[Records excerpted from a collection]
== Segment start ==

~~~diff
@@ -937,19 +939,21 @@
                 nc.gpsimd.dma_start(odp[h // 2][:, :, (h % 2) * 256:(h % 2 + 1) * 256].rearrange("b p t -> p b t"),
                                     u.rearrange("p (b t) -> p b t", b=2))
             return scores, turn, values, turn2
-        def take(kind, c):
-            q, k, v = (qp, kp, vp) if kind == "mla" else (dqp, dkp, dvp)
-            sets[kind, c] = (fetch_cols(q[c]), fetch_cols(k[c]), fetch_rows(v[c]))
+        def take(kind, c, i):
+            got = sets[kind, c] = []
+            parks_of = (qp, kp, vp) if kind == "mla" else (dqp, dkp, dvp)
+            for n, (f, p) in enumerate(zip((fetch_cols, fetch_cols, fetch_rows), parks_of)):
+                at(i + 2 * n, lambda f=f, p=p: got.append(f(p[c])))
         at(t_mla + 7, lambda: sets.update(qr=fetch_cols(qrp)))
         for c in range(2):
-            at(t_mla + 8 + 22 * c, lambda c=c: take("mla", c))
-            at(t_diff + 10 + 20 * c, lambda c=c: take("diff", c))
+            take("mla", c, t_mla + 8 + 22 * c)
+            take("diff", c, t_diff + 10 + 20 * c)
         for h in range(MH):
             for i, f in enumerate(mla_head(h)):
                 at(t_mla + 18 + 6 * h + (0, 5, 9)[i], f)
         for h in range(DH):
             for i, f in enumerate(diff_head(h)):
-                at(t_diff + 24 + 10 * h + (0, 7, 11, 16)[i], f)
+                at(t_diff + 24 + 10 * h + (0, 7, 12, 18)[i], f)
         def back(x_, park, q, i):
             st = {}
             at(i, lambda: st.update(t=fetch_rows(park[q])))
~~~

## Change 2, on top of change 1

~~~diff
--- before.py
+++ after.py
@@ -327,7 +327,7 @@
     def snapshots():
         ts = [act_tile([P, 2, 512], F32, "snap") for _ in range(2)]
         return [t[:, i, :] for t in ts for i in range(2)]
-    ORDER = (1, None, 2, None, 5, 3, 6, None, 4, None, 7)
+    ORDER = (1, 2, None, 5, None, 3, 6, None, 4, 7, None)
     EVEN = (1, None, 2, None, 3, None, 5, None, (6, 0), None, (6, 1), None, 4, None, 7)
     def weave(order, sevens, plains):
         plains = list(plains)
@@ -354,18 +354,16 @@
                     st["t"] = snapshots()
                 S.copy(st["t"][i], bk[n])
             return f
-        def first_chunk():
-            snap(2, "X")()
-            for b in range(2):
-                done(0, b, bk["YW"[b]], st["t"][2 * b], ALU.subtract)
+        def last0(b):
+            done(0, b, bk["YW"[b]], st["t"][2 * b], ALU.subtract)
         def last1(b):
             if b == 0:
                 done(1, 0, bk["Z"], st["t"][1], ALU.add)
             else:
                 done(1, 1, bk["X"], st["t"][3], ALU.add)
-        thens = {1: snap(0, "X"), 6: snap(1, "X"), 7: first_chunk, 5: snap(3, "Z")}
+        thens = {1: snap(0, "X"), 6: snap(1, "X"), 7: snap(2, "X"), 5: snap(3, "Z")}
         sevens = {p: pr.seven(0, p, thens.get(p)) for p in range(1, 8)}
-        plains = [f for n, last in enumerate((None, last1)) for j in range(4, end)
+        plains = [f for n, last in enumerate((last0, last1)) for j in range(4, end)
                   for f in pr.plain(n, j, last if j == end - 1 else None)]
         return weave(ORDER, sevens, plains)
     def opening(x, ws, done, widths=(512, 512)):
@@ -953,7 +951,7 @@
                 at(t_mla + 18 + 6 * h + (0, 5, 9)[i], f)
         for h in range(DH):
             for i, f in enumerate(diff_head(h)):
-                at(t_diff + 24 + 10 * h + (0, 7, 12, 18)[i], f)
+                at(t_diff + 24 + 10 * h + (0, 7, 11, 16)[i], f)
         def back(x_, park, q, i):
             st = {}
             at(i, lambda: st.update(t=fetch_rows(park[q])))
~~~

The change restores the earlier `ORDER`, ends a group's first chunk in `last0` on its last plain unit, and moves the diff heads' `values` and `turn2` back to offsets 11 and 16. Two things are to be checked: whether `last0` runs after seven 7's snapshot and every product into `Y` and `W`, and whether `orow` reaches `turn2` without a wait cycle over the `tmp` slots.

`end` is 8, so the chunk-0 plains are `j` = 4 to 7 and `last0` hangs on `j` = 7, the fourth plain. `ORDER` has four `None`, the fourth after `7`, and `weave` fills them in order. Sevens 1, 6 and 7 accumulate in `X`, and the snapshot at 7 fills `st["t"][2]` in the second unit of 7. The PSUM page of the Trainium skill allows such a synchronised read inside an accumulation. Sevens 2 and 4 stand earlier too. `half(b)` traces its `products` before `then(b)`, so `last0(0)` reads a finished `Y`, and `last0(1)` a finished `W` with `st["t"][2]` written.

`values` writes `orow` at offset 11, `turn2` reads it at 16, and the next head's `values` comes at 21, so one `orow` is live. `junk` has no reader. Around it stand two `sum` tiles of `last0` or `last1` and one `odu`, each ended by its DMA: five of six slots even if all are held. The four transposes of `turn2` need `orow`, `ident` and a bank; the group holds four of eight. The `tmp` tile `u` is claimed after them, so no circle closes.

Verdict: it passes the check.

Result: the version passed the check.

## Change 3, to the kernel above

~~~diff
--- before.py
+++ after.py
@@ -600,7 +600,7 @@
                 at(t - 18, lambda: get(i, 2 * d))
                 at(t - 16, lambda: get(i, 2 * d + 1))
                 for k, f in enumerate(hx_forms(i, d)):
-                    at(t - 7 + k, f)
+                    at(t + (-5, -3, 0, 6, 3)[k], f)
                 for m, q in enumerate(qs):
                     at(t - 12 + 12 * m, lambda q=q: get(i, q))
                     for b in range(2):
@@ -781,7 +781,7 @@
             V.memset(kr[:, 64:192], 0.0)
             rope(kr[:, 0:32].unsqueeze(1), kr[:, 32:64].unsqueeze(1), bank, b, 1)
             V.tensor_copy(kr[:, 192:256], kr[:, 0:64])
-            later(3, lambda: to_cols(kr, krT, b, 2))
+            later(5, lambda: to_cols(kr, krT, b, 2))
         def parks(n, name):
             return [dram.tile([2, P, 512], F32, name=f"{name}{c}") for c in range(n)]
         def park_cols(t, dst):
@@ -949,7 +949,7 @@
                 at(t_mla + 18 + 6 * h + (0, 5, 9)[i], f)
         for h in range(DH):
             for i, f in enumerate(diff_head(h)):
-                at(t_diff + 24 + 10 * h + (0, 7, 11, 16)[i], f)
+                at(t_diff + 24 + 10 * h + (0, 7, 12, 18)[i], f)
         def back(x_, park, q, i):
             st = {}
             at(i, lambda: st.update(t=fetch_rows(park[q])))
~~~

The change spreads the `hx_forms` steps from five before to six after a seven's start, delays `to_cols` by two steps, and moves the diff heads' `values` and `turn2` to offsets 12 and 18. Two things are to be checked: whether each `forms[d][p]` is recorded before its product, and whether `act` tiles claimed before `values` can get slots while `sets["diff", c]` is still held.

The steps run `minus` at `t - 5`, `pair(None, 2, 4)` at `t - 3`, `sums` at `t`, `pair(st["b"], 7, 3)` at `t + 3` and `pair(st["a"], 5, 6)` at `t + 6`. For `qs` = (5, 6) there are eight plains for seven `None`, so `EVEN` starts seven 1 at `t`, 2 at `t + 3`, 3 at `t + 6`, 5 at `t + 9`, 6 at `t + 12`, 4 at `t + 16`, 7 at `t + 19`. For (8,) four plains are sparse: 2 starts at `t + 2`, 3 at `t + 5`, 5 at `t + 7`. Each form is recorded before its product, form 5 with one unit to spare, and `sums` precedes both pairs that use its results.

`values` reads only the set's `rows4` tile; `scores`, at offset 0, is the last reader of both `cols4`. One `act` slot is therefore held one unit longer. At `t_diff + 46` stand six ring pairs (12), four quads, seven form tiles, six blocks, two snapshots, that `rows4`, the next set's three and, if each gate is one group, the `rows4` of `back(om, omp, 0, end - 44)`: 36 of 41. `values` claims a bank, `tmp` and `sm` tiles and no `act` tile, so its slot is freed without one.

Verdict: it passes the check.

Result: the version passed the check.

== Segment end ==

■ WHAT YOU WILL DO ■
Show, from the records above, every line that includes "return".

■ WRITTEN RESPONSE ■
             return scores, turn, values, turn2
         return [t[:, i, :] for t in ts for i in range(2)]
             return f
         return weave(ORDER, sevens, plains)
             return [dram.tile([2, P, 512], F32, name=f"{name}{c}") for c in range(n)]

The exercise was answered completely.